Data excerpts

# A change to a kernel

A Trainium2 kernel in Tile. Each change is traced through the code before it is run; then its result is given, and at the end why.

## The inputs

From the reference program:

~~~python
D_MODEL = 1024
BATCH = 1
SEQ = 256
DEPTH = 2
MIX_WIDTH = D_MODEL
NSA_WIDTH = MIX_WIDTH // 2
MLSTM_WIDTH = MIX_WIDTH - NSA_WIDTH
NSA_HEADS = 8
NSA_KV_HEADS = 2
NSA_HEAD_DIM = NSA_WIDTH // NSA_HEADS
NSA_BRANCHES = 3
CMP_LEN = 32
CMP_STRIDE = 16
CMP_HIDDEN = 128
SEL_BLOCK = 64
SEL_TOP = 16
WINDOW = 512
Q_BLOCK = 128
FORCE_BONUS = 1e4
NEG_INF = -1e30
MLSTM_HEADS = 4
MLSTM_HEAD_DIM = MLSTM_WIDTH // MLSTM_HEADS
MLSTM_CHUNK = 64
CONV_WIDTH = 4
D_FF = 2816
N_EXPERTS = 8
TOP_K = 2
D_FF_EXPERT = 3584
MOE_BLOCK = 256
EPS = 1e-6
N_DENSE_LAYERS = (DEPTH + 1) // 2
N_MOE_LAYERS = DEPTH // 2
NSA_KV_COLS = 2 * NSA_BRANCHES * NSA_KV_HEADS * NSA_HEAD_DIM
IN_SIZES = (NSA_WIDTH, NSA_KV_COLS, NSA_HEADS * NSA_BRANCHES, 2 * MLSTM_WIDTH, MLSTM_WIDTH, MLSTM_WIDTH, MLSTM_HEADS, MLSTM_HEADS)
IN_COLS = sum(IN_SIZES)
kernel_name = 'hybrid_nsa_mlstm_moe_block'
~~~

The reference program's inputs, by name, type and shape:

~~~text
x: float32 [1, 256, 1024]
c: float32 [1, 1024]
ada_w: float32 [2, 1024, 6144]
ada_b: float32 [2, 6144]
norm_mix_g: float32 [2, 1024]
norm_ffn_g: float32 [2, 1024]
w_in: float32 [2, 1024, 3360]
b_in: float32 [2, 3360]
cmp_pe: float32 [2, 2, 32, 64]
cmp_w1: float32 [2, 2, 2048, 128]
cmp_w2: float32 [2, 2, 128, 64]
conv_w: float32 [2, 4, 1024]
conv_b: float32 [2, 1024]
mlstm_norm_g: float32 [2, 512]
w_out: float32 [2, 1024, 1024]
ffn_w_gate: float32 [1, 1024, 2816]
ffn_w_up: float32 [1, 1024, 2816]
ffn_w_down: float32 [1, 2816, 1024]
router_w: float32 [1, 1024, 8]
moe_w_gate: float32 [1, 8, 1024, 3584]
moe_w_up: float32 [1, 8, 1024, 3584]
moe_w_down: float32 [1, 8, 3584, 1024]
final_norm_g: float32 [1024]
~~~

TASK REQUIREMENTS
Go over the records above and tally each line that includes "inputs". Give the total by itself.

RESPONSE AREA
2